What is expected>
Examine each line of the data, and copy the ones containing "else".
### Dataset entries
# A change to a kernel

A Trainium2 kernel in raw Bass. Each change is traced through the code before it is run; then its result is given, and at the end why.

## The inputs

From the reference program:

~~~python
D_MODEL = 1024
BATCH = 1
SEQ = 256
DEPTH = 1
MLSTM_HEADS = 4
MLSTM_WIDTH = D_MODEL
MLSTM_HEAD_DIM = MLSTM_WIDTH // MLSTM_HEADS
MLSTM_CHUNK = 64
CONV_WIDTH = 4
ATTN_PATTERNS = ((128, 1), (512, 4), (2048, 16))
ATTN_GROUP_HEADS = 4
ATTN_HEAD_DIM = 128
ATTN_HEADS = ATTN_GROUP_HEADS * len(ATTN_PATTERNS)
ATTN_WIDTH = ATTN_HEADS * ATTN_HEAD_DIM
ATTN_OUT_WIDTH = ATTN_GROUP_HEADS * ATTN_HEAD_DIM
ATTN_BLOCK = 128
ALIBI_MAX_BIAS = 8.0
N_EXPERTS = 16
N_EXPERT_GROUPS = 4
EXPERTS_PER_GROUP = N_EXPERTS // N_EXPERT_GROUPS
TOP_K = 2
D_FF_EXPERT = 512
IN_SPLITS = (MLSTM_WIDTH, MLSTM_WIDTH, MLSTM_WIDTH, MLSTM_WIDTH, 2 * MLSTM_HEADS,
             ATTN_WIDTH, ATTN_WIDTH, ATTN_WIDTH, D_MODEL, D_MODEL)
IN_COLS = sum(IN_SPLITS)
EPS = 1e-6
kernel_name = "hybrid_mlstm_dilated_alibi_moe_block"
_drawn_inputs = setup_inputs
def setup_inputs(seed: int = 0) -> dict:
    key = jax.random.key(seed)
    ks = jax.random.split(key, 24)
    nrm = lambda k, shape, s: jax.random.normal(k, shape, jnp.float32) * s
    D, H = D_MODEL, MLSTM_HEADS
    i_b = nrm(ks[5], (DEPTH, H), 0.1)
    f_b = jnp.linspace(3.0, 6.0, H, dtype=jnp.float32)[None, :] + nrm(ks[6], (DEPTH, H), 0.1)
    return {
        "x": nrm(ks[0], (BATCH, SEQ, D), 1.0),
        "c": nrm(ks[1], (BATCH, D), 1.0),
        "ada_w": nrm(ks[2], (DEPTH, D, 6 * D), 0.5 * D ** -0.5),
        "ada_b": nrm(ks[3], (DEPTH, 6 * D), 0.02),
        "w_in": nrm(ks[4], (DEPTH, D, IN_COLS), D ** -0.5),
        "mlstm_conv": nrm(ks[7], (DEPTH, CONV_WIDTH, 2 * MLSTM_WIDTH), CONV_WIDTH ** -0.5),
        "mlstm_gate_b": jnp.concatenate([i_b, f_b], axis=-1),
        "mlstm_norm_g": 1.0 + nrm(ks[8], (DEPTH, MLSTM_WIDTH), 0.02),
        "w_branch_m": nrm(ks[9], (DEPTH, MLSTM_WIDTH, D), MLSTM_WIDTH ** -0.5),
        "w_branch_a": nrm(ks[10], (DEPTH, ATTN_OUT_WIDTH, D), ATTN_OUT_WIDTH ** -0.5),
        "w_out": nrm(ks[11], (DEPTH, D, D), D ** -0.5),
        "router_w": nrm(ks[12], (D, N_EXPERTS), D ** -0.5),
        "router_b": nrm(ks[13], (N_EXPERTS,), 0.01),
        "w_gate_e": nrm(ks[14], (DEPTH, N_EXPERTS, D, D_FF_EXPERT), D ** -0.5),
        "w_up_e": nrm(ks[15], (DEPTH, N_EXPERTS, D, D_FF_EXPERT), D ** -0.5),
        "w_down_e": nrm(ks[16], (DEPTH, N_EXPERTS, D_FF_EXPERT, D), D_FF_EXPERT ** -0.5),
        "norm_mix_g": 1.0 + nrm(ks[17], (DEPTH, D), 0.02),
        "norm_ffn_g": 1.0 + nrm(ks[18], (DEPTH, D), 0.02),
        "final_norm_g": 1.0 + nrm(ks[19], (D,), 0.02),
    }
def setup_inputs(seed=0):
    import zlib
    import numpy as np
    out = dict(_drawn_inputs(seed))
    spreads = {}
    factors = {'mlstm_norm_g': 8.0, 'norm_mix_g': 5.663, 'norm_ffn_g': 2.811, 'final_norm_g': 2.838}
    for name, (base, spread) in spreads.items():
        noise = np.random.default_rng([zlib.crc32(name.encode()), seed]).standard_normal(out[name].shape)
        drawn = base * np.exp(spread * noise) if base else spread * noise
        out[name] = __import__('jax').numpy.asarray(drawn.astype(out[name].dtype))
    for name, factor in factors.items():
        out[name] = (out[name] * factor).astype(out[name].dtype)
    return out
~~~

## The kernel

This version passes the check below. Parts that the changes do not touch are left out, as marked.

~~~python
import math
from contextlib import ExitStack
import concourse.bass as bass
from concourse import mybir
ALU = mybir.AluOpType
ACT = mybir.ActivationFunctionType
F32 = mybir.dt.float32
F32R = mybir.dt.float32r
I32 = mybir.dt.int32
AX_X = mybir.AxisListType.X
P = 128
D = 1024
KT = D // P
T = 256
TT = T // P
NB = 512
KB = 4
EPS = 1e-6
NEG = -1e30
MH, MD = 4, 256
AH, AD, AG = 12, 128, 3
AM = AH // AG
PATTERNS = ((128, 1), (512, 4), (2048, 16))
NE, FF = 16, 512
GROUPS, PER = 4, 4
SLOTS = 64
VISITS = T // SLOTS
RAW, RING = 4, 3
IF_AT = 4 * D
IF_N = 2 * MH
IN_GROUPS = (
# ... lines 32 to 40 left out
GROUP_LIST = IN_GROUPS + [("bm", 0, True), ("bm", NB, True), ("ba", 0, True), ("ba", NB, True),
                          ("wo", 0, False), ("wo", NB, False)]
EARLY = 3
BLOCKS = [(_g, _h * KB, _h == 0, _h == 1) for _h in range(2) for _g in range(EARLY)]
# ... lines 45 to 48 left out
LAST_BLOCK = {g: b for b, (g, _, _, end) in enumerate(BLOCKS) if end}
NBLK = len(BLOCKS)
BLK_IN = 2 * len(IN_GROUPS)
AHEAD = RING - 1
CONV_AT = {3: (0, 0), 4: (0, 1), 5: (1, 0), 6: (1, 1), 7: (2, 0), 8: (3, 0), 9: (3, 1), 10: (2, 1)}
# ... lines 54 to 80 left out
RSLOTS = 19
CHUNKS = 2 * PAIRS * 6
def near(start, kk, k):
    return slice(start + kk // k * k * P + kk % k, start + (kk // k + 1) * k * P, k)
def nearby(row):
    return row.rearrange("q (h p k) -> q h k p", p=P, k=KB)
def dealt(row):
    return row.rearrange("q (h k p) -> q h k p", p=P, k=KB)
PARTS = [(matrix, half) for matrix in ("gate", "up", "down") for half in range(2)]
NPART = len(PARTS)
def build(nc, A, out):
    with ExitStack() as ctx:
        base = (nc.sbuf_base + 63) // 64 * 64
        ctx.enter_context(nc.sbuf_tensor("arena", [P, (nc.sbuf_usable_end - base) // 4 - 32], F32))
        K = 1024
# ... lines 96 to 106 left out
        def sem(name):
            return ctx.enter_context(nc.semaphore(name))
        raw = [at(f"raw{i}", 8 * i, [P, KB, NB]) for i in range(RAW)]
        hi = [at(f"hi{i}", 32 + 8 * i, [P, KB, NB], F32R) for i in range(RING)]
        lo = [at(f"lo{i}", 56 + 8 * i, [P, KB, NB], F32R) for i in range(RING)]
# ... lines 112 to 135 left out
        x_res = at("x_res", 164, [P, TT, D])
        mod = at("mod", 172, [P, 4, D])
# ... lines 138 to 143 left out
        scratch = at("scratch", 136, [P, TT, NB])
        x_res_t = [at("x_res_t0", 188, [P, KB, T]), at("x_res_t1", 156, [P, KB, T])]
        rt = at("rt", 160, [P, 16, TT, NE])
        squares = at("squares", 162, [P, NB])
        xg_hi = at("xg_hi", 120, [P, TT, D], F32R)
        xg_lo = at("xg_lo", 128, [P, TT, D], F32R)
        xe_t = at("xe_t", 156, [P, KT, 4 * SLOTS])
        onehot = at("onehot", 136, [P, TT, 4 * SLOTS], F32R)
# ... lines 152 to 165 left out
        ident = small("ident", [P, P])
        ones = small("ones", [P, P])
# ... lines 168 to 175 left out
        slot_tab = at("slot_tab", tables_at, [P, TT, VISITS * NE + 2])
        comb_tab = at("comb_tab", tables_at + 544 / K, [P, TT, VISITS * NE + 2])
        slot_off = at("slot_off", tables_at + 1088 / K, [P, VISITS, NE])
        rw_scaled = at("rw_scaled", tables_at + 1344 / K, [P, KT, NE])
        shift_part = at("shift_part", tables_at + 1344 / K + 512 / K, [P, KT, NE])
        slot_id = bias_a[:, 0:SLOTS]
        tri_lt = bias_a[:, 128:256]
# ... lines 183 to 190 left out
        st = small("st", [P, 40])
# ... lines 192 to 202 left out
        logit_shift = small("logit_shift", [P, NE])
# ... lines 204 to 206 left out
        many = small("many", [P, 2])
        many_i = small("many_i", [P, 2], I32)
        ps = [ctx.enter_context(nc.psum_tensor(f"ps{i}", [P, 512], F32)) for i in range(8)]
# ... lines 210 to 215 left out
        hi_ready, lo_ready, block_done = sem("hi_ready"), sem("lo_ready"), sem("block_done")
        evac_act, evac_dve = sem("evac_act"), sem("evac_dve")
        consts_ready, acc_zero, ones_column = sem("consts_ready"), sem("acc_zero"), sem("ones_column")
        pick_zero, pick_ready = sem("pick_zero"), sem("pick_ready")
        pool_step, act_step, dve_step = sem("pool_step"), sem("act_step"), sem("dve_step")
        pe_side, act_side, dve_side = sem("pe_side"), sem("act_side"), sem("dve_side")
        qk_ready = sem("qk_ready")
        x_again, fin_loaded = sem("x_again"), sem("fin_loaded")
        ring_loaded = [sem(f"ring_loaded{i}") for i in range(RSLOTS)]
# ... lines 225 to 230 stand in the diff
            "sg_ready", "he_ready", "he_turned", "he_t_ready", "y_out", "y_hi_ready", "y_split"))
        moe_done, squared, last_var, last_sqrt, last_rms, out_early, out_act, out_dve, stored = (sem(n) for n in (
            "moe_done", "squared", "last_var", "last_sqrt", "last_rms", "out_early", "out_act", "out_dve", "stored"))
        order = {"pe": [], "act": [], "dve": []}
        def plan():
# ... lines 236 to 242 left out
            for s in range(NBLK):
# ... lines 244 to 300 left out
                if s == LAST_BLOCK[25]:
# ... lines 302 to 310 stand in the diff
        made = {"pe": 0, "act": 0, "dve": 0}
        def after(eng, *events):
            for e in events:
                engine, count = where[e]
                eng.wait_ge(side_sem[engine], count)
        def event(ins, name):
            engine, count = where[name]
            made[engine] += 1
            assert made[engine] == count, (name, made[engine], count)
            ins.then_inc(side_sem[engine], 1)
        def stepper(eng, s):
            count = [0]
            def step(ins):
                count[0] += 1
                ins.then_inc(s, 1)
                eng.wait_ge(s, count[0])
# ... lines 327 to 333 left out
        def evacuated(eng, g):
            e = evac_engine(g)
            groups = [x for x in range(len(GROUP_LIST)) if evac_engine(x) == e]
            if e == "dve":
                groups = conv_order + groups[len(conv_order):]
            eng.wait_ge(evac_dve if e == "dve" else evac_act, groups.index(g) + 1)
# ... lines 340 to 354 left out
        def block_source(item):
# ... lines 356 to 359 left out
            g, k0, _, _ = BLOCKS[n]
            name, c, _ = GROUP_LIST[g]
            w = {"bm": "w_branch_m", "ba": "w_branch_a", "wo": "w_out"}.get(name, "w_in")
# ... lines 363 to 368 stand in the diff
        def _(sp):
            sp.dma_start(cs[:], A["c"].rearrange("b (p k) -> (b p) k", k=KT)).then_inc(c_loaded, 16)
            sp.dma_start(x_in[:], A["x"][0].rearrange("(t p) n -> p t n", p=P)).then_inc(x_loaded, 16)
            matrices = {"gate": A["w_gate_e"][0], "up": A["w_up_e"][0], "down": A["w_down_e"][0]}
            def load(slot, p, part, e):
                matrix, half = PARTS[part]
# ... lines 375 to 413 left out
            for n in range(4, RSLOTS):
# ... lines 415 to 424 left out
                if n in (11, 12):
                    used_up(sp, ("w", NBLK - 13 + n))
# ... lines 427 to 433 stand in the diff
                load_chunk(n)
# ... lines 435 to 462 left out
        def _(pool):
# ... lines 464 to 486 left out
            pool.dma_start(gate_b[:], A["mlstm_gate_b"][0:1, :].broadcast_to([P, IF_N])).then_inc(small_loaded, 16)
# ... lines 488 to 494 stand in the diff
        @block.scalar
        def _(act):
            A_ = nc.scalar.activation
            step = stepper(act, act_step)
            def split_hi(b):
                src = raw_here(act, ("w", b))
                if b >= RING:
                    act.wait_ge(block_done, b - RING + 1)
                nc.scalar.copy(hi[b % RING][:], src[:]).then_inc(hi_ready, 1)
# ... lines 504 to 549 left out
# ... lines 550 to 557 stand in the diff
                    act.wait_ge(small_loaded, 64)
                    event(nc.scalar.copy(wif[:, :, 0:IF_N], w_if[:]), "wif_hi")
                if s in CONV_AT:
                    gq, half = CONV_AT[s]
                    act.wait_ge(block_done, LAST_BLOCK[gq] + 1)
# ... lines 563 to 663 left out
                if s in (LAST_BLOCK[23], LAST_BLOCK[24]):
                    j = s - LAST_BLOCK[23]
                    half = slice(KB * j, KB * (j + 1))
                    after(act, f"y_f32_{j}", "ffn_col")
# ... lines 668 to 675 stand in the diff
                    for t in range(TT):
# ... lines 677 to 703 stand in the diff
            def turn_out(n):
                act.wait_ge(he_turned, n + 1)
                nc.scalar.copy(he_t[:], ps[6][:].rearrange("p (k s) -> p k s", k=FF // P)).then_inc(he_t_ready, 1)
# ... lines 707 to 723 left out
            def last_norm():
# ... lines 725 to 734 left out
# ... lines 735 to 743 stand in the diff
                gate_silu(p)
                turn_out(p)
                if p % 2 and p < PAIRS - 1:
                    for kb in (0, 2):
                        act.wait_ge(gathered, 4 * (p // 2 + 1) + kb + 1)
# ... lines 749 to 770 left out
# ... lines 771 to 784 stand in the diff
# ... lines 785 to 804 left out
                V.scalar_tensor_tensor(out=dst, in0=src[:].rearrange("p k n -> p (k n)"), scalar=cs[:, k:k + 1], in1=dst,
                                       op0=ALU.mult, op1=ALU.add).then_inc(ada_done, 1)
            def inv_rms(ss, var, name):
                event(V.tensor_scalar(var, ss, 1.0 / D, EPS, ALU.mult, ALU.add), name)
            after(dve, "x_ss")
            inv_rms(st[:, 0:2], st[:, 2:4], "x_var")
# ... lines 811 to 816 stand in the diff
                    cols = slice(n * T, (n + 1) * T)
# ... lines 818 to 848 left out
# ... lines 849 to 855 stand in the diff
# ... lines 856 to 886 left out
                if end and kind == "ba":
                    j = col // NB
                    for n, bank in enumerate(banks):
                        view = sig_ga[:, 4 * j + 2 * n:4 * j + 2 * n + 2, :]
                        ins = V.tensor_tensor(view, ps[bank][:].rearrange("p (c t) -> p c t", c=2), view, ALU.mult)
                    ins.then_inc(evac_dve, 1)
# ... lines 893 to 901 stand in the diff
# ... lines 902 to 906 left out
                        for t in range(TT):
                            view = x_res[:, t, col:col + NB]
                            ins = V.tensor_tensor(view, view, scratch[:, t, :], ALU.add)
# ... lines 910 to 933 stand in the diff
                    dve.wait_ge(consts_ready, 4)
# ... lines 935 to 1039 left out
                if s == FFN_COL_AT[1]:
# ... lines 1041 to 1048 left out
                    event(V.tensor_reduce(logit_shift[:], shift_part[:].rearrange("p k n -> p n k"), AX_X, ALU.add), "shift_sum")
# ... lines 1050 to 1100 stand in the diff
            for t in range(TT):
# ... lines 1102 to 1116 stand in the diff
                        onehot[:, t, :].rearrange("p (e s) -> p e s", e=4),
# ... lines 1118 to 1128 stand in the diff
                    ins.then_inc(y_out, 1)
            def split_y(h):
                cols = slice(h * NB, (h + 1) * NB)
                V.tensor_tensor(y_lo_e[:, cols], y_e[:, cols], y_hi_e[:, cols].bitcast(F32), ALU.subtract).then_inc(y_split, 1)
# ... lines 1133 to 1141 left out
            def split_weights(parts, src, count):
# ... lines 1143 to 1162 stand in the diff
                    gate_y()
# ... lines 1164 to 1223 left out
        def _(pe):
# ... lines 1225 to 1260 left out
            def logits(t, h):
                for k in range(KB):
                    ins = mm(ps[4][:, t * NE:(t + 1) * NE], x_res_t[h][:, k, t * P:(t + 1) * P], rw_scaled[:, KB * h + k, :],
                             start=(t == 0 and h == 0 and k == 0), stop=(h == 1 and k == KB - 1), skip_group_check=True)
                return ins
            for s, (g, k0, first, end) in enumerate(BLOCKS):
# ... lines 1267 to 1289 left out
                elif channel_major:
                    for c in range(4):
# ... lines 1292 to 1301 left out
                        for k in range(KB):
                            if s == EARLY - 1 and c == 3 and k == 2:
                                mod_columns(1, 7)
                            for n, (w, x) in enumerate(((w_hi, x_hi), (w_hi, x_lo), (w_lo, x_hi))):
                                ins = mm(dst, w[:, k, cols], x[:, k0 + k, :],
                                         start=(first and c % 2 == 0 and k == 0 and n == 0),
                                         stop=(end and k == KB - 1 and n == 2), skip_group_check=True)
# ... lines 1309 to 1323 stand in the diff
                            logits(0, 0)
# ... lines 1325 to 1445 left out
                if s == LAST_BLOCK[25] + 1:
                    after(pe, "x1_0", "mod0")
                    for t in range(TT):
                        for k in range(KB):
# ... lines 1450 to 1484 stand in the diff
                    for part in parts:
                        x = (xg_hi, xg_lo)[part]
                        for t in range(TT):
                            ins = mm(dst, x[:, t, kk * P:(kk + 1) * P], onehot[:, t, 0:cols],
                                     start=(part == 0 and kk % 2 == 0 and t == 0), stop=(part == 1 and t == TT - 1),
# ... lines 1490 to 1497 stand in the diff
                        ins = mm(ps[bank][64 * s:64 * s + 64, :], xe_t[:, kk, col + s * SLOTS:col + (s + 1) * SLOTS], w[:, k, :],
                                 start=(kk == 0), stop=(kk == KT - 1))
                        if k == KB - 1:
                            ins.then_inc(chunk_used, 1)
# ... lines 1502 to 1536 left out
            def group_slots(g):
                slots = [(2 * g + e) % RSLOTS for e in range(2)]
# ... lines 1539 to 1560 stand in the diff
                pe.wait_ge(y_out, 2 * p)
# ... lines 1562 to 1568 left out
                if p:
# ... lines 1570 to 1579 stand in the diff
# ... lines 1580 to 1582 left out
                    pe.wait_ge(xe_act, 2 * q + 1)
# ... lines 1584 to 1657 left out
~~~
######
Written solution>
        drawn = base * np.exp(spread * noise) if base else spread * noise
            eng.wait_ge(evac_dve if e == "dve" else evac_act, groups.index(g) + 1)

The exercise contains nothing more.